What is being asked => Of all the lines in the entries below, give again exactly those starting at the line containing "11. Weighing. Space, banks, counts" and ending at the line containing "RaceCondition: Single-core race (core 0)", both ends included, and no others.

Entries shown =>
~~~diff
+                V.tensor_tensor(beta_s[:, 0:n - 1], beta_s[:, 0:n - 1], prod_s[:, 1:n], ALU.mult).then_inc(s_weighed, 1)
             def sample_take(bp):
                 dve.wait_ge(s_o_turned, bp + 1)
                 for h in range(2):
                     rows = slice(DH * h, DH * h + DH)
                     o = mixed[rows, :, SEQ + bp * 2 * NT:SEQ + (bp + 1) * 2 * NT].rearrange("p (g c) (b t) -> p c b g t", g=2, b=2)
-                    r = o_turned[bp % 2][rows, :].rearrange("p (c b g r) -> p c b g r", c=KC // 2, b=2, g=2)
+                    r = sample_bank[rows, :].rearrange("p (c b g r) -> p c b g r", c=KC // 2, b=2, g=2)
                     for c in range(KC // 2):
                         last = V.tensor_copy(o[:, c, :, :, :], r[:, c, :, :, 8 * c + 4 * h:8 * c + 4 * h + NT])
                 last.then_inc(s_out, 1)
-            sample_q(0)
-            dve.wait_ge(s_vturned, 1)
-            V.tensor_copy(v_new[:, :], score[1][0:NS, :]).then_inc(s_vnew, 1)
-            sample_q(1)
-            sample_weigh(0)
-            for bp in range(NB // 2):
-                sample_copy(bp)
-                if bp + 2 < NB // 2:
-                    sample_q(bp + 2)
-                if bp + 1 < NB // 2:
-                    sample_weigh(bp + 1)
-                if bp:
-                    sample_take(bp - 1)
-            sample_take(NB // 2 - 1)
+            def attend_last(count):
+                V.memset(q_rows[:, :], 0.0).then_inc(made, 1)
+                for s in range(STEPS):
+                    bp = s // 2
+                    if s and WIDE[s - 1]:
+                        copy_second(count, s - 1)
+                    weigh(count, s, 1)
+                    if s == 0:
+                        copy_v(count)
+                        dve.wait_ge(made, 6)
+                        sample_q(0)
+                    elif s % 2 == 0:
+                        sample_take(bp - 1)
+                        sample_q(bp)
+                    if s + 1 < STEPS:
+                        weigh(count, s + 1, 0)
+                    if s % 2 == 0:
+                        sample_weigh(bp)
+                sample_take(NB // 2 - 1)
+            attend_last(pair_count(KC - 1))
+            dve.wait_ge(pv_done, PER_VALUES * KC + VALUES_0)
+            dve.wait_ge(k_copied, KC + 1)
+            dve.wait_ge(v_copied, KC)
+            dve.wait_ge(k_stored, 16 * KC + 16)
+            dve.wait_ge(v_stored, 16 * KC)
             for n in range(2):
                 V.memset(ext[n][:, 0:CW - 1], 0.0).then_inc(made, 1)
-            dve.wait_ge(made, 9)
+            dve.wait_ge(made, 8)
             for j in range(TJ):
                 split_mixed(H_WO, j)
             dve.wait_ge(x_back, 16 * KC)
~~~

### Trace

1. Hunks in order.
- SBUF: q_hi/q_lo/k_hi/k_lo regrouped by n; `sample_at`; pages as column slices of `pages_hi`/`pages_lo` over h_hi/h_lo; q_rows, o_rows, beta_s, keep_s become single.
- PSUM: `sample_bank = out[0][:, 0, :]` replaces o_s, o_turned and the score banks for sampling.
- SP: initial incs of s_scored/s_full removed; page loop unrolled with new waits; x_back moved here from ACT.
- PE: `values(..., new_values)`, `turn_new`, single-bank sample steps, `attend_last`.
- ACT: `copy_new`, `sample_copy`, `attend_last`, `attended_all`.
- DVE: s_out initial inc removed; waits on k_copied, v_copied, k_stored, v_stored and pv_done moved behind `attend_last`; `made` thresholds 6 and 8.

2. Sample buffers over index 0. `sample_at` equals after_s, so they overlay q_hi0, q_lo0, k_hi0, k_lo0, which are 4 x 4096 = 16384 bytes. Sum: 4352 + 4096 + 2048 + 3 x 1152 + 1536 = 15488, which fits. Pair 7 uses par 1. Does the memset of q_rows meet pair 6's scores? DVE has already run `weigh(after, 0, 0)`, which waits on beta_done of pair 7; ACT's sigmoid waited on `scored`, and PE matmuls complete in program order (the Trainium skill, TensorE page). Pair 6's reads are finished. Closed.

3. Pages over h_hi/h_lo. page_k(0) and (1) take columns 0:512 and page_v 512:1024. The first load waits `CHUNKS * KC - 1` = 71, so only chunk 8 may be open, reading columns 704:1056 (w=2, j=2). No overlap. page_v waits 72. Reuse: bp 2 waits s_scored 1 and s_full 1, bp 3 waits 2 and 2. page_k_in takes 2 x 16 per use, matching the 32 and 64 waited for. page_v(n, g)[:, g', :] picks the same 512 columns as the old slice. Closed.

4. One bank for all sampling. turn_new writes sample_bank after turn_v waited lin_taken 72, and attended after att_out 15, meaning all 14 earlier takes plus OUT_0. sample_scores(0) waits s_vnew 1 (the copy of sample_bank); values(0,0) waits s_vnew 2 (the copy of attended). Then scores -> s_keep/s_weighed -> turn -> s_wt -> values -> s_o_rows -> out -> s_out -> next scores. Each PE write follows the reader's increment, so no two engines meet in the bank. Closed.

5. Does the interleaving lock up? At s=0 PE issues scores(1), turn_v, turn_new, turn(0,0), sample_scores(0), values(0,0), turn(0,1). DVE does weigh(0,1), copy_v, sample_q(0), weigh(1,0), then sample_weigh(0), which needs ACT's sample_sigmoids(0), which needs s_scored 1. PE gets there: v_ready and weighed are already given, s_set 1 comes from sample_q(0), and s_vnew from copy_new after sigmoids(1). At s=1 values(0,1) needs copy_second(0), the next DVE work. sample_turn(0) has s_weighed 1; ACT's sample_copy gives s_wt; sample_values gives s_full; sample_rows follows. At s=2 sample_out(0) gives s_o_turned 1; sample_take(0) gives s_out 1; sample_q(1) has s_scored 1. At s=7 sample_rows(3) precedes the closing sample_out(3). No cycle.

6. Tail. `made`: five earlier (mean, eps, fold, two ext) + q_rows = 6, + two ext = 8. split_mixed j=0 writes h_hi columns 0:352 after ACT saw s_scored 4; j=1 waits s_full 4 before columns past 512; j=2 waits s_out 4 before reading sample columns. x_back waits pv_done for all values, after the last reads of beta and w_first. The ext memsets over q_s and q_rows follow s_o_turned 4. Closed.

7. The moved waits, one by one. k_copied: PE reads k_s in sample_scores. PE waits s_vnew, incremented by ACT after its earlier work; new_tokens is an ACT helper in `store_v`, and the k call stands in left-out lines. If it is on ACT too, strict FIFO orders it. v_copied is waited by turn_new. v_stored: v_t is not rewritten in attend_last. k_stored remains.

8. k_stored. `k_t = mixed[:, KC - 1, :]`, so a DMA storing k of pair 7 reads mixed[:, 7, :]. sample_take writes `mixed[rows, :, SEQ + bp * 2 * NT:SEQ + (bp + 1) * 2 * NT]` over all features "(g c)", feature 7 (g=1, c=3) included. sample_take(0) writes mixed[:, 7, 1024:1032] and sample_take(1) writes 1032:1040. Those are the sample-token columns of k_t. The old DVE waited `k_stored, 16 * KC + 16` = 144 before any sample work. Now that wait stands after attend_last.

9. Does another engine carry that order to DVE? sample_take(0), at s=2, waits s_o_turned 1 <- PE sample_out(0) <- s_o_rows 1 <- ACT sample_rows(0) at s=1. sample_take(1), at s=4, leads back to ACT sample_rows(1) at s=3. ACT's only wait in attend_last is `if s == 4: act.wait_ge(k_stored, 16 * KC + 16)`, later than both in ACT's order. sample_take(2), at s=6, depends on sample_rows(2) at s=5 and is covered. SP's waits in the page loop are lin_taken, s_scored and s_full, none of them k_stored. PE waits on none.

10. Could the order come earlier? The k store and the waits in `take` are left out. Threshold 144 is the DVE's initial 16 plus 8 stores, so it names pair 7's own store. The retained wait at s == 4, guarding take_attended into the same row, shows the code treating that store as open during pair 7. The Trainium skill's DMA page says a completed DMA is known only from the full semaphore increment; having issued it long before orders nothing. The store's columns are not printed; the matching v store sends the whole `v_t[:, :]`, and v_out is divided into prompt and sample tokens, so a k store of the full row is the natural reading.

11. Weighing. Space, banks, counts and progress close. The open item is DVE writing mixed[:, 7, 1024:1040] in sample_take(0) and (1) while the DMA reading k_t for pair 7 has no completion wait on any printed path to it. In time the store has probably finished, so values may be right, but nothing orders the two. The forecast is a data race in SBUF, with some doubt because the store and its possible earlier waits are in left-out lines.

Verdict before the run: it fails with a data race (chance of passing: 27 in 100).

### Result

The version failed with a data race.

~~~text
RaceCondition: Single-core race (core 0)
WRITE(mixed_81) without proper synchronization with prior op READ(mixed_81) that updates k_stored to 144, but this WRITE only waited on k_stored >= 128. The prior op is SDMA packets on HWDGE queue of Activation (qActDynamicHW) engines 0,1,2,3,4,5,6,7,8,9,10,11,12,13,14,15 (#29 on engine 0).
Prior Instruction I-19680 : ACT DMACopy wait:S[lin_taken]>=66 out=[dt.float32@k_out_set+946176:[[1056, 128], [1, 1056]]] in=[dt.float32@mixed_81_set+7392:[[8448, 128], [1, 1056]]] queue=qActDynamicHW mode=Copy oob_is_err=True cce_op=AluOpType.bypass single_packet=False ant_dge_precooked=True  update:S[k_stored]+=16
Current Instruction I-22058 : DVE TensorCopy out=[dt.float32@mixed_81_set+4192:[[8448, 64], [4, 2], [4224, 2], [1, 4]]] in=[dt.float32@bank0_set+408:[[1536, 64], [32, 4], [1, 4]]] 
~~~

Solution to the problem =>
11. Weighing. Space, banks, counts and progress close. The open item is DVE writing mixed[:, 7, 1024:1040] in sample_take(0) and (1) while the DMA reading k_t for pair 7 has no completion wait on any printed path to it. In time the store has probably finished, so values may be right, but nothing orders the two. The forecast is a data race in SBUF, with some doubt because the store and its possible earlier waits are in left-out lines.

Verdict before the run: it fails with a data race (chance of passing: 27 in 100).

### Result

The version failed with a data race.

~~~text
RaceCondition: Single-core race (core 0)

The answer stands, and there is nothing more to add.